## TASK PROMPT
Using the data below, work out how many lines contain "tail", and report only that number.

## STORED DATA
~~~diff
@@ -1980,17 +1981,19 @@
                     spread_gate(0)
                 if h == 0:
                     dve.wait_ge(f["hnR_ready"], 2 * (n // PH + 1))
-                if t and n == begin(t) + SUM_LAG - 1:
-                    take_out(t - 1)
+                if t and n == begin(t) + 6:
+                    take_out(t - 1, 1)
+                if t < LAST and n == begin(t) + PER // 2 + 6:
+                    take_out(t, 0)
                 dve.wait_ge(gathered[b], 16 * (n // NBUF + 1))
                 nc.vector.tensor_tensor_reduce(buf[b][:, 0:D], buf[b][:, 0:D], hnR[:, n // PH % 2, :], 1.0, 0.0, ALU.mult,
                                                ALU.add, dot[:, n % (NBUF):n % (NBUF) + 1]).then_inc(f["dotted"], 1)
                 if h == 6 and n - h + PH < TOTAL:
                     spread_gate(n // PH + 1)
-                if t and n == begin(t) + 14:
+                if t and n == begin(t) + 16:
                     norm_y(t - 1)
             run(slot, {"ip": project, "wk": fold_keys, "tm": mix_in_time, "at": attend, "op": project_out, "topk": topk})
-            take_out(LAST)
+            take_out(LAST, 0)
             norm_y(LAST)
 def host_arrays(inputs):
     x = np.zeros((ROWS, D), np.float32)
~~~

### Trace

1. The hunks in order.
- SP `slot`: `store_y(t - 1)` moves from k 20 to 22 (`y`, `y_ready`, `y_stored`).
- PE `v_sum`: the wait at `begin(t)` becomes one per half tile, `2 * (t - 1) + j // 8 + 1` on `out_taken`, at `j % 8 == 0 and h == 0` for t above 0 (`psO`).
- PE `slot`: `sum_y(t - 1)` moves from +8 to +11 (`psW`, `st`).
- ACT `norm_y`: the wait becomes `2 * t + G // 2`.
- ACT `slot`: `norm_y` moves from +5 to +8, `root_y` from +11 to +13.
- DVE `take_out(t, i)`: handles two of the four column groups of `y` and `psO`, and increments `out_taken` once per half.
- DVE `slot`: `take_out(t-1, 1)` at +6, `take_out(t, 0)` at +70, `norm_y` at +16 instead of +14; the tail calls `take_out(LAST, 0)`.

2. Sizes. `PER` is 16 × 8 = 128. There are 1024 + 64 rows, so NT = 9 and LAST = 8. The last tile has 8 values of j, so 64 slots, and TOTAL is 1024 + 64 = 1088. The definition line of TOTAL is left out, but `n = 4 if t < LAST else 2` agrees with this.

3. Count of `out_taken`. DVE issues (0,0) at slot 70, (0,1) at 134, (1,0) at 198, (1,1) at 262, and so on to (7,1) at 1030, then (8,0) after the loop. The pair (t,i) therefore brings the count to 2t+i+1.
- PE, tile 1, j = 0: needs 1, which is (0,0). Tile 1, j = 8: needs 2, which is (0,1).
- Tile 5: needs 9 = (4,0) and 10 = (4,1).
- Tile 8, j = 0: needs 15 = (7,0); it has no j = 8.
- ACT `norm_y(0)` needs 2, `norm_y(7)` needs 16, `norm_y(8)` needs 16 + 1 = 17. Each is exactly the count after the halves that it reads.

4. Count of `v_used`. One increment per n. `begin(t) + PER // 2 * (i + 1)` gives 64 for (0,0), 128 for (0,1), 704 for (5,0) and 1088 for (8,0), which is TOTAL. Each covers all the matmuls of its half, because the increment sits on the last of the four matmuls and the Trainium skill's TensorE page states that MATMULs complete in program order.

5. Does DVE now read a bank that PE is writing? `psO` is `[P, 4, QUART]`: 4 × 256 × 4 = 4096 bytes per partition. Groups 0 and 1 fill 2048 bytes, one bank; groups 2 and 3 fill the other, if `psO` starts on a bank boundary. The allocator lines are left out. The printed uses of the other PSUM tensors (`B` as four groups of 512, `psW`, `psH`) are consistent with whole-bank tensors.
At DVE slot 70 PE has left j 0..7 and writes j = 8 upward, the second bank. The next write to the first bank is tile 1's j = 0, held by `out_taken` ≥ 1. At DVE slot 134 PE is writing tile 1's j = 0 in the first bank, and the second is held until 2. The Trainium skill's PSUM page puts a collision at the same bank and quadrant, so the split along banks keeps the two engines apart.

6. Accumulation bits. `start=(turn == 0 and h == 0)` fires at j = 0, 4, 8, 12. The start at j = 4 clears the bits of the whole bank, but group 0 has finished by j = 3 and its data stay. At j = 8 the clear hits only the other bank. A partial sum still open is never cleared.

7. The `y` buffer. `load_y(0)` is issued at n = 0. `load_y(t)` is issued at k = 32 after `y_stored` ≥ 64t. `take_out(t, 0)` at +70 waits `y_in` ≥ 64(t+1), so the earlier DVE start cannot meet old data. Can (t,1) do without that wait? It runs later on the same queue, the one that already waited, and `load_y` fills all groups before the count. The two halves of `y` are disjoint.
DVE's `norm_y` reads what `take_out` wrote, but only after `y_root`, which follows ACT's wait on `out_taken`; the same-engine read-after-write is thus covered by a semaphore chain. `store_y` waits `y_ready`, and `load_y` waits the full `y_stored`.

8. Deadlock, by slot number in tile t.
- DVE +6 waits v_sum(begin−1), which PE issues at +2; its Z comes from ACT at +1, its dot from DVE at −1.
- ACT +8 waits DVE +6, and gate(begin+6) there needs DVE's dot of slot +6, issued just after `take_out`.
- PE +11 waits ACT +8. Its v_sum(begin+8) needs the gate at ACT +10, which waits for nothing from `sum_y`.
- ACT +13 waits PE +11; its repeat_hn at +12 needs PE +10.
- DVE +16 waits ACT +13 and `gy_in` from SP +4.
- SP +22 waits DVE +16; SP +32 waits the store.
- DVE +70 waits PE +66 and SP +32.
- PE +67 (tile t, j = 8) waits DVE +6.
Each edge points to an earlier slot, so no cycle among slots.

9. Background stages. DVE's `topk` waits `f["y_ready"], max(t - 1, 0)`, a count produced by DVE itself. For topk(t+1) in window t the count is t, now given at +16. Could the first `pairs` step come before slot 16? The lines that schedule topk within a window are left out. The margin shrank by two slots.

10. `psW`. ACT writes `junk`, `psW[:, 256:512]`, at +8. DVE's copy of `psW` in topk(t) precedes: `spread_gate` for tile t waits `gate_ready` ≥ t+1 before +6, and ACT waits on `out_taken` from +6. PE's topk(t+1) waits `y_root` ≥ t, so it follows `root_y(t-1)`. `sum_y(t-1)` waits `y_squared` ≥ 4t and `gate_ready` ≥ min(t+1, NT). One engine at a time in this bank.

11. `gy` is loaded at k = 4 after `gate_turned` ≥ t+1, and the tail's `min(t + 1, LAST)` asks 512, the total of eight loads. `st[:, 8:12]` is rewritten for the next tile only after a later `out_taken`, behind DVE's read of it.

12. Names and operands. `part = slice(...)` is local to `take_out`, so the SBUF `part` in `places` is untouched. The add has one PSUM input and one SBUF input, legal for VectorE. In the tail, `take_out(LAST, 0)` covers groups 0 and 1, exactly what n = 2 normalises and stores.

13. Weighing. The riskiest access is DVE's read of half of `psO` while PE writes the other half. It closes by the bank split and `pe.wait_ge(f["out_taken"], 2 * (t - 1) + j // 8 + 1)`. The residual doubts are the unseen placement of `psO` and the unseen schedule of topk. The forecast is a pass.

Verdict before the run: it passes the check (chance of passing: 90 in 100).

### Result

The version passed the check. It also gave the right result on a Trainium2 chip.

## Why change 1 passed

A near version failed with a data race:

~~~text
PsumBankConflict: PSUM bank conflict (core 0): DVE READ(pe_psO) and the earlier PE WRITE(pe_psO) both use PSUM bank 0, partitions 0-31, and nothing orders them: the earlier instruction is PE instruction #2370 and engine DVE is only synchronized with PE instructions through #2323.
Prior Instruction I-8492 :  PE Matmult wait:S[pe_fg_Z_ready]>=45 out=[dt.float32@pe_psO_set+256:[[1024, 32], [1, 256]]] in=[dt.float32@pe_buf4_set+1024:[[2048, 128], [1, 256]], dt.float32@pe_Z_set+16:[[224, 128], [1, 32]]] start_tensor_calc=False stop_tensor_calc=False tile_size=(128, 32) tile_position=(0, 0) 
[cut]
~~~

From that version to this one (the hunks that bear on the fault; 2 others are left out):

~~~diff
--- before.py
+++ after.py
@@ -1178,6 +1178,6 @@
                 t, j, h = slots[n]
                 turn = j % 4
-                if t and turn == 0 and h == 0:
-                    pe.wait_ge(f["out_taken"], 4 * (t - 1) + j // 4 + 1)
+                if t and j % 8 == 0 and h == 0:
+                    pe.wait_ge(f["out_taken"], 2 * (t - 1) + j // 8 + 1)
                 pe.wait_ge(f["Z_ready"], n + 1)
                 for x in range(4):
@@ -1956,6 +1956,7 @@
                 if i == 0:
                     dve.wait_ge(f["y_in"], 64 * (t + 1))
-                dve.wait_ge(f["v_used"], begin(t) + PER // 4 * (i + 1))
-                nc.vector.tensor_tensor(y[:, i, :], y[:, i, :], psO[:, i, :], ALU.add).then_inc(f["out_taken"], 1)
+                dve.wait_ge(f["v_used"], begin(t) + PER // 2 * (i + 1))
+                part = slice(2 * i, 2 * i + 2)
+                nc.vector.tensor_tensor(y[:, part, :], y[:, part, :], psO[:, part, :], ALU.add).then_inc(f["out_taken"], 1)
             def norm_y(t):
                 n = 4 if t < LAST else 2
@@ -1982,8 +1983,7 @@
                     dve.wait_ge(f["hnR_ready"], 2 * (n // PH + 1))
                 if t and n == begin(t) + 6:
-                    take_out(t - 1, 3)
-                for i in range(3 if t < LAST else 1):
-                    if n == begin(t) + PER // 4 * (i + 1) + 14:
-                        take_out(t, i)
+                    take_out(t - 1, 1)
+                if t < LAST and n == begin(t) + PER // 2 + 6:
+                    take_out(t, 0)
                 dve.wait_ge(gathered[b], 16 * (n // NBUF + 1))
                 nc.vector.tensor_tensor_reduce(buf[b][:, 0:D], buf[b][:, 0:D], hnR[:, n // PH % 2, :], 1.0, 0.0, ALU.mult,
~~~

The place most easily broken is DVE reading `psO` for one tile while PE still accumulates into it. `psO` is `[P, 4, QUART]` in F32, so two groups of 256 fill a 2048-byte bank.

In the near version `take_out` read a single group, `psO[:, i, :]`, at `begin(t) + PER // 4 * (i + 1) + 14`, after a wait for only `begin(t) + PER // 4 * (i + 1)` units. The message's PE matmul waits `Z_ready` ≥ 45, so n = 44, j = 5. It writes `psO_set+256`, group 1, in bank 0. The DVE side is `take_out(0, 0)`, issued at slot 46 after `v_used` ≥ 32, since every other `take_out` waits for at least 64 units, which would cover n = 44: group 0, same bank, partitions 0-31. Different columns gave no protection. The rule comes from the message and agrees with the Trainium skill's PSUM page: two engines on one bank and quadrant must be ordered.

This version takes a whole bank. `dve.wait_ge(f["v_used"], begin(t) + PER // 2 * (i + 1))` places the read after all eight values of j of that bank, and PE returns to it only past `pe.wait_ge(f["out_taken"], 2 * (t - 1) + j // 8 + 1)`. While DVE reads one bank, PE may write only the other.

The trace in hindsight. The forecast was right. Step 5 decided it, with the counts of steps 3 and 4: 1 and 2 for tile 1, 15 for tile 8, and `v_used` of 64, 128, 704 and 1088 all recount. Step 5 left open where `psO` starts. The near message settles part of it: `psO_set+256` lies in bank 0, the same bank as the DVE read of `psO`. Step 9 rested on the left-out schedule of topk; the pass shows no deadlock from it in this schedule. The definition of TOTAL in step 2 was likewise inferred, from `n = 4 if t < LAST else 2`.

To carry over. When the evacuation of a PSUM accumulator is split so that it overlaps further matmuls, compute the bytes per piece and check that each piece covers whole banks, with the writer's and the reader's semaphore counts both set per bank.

## REPLY TO THE TASK
3